ABOUT THIS TASK: From the data below, repeat exactly the lines from the line with "14. Semaphore of" to the line with "15. Blocked Pool", both included.

Data excerpts:
|---|
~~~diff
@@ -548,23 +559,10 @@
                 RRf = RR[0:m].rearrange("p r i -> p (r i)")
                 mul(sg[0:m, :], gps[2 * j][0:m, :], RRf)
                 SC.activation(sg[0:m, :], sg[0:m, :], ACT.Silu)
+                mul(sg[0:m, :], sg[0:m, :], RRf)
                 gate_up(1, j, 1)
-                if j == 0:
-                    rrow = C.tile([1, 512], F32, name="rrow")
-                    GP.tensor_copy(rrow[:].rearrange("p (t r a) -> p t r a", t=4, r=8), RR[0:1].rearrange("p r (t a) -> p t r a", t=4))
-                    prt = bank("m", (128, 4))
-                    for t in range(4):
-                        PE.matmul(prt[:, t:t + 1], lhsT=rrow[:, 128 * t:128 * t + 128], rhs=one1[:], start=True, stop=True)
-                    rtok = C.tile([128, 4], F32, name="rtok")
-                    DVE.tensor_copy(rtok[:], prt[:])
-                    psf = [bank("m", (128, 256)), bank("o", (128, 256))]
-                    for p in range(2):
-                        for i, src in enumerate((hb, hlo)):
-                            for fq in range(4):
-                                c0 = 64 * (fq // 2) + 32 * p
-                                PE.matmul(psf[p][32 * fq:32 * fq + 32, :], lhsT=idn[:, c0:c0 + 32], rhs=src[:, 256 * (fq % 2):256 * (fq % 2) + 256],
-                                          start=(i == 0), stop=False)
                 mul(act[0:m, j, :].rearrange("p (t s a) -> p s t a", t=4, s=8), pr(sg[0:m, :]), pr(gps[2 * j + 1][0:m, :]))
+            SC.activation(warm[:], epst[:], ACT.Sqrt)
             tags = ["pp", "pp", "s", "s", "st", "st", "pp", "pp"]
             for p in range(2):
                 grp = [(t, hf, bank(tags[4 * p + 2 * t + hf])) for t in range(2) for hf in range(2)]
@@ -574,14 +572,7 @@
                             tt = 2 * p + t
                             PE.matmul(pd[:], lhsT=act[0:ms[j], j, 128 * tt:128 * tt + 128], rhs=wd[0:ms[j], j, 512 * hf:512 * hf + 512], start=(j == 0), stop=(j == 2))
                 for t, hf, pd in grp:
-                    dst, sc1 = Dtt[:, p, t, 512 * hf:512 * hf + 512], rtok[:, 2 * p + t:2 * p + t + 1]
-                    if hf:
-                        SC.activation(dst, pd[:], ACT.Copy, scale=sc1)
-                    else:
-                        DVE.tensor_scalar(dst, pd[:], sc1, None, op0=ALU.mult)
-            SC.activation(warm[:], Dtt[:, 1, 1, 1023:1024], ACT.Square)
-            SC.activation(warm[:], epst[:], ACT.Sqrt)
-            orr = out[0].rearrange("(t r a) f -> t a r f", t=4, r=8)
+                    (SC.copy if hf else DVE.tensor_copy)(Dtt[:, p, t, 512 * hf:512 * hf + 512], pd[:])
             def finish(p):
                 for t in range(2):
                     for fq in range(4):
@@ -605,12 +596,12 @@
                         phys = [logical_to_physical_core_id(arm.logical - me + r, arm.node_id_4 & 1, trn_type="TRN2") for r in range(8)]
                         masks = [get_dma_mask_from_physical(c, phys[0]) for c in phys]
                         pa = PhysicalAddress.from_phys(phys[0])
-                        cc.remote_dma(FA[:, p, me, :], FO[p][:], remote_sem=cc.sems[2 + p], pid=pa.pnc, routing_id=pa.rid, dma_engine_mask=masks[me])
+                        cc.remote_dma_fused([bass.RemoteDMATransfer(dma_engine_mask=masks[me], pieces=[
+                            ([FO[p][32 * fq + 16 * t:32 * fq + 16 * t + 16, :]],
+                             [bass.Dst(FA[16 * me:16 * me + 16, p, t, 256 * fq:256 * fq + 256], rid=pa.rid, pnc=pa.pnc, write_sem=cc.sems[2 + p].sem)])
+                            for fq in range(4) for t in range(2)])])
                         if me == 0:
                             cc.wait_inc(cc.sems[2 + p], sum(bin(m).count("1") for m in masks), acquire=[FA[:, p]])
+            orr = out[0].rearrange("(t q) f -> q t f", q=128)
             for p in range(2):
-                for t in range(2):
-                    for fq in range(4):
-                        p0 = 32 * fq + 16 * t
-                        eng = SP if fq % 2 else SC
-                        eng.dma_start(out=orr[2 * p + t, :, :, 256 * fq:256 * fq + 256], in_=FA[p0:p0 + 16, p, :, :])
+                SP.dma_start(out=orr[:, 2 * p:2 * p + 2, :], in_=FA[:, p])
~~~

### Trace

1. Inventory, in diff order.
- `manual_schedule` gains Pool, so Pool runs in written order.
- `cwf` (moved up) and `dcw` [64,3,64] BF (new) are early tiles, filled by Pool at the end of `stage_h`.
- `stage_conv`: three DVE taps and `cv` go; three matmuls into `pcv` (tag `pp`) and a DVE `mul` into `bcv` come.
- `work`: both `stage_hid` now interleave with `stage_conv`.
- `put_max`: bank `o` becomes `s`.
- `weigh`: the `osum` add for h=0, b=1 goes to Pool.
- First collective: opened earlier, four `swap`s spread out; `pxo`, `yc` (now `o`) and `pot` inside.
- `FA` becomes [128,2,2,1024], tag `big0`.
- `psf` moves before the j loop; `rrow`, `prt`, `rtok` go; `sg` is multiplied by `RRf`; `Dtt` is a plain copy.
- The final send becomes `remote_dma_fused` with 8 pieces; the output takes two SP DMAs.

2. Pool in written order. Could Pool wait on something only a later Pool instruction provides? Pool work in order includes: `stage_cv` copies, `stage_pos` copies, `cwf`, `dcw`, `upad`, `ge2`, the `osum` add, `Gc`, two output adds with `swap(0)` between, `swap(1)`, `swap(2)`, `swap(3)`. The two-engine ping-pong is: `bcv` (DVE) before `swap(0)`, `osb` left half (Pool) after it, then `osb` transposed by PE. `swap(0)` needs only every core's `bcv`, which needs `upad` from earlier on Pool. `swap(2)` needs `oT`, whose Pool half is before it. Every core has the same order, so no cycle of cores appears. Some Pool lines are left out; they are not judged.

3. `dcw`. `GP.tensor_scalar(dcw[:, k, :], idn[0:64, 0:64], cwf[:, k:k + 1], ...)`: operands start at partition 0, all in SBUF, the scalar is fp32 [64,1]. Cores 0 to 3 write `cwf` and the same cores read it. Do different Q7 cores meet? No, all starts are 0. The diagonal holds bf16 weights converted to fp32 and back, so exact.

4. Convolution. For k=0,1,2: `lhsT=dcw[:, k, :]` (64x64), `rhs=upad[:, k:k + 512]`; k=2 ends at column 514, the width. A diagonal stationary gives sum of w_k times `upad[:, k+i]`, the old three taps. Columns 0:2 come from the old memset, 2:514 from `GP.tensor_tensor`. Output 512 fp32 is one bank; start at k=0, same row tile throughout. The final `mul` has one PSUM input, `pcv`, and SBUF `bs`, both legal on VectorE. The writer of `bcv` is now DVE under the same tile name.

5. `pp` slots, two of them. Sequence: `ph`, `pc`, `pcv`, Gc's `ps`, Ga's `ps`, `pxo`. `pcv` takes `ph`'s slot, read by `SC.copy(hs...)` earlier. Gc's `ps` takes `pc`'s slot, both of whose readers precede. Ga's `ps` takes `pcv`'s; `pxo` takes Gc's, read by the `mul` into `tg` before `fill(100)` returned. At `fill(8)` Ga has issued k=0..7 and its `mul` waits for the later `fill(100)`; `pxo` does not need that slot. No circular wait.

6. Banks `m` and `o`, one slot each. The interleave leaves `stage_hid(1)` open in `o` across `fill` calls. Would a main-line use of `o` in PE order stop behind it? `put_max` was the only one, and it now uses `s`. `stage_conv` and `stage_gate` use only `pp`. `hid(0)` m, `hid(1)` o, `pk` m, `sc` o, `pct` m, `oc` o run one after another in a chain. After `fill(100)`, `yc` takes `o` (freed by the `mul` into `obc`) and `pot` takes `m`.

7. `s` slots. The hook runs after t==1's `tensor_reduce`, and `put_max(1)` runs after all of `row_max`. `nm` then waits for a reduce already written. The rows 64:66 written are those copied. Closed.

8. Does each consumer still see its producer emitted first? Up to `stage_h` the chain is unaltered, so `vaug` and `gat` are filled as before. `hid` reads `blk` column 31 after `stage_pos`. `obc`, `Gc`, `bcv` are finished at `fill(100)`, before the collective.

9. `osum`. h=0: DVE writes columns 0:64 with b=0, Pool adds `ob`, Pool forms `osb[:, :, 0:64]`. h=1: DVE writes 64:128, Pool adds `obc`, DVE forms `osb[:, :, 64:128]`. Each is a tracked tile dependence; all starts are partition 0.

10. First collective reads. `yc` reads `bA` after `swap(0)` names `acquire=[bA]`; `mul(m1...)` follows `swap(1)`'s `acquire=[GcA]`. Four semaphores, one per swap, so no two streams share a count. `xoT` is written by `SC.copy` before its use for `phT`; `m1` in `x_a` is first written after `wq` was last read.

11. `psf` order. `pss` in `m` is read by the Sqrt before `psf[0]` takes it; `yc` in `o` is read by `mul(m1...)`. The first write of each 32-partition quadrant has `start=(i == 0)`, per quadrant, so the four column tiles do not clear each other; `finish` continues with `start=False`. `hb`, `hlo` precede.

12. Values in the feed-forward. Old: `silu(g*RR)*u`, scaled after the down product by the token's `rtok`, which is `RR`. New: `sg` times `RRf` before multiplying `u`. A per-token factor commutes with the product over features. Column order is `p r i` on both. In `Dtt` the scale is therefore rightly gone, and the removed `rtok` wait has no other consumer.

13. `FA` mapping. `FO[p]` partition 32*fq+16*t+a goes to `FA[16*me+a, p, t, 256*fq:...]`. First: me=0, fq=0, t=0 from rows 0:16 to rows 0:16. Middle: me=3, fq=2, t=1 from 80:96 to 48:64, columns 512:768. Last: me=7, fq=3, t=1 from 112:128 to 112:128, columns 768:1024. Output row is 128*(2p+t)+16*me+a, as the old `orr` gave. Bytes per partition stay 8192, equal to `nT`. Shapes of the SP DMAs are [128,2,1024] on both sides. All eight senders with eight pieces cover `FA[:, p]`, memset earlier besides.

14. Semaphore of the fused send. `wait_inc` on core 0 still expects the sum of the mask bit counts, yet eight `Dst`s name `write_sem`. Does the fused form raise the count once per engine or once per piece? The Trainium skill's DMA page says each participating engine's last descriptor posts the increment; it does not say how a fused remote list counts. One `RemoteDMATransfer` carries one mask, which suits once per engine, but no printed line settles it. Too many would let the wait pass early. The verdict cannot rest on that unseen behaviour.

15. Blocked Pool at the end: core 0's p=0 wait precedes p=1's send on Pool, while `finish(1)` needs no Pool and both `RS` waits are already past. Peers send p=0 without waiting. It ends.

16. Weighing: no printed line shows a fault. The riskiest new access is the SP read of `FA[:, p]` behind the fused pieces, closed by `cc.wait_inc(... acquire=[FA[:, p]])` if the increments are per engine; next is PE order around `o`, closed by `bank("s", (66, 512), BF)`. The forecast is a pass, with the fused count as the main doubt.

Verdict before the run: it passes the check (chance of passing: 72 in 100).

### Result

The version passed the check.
|---|
SOLUTION FOR THIS EXERCISE:
14. Semaphore of the fused send. `wait_inc` on core 0 still expects the sum of the mask bit counts, yet eight `Dst`s name `write_sem`. Does the fused form raise the count once per engine or once per piece? The Trainium skill's DMA page says each participating engine's last descriptor posts the increment; it does not say how a fused remote list counts. One `RemoteDMATransfer` carries one mask, which suits once per engine, but no printed line settles it. Too many would let the wait pass early. The verdict cannot rest on that unseen behaviour.

15. Blocked Pool at the end: core 0's p=0 wait precedes p=1's send on Pool, while `finish(1)` needs no Pool and both `RS` waits are already past. Peers send p=0 without waiting. It ends.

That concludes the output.